■ Problem to work on ■
Write the line that contains "Step 5 is incomplete: tag" and each one after it, word for word, ending with the final line of the data.

■ Recorded information ■
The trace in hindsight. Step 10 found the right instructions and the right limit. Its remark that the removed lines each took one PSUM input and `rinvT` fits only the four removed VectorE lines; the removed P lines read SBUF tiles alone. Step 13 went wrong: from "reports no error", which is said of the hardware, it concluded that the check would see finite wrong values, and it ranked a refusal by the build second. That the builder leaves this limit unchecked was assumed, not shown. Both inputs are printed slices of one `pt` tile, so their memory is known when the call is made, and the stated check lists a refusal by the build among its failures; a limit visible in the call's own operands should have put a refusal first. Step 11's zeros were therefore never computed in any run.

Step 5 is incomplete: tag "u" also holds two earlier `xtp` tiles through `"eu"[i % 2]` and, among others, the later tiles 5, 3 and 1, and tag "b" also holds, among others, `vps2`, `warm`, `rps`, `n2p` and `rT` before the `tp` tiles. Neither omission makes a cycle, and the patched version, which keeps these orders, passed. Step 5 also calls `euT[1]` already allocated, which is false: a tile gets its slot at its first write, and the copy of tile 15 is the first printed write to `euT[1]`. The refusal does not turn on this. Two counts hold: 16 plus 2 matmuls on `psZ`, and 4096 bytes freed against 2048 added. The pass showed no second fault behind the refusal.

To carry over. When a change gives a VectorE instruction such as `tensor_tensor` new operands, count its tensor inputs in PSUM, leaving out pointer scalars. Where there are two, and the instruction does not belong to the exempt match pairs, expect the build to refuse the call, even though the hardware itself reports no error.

■ Exercise solution ■
Step 5 is incomplete: tag "u" also holds two earlier `xtp` tiles through `"eu"[i % 2]` and, among others, the later tiles 5, 3 and 1, and tag "b" also holds, among others, `vps2`, `warm`, `rps`, `n2p` and `rT` before the `tp` tiles. Neither omission makes a cycle, and the patched version, which keeps these orders, passed. Step 5 also calls `euT[1]` already allocated, which is false: a tile gets its slot at its first write, and the copy of tile 15 is the first printed write to `euT[1]`. The refusal does not turn on this. Two counts hold: 16 plus 2 matmuls on `psZ`, and 4096 bytes freed against 2048 added. The pass showed no second fault behind the refusal.

To carry over. When a change gives a VectorE instruction such as `tensor_tensor` new operands, count its tensor inputs in PSUM, leaving out pointer scalars. Where there are two, and the instruction does not belong to the exempt match pairs, expect the build to refuse the call, even though the hardware itself reports no error.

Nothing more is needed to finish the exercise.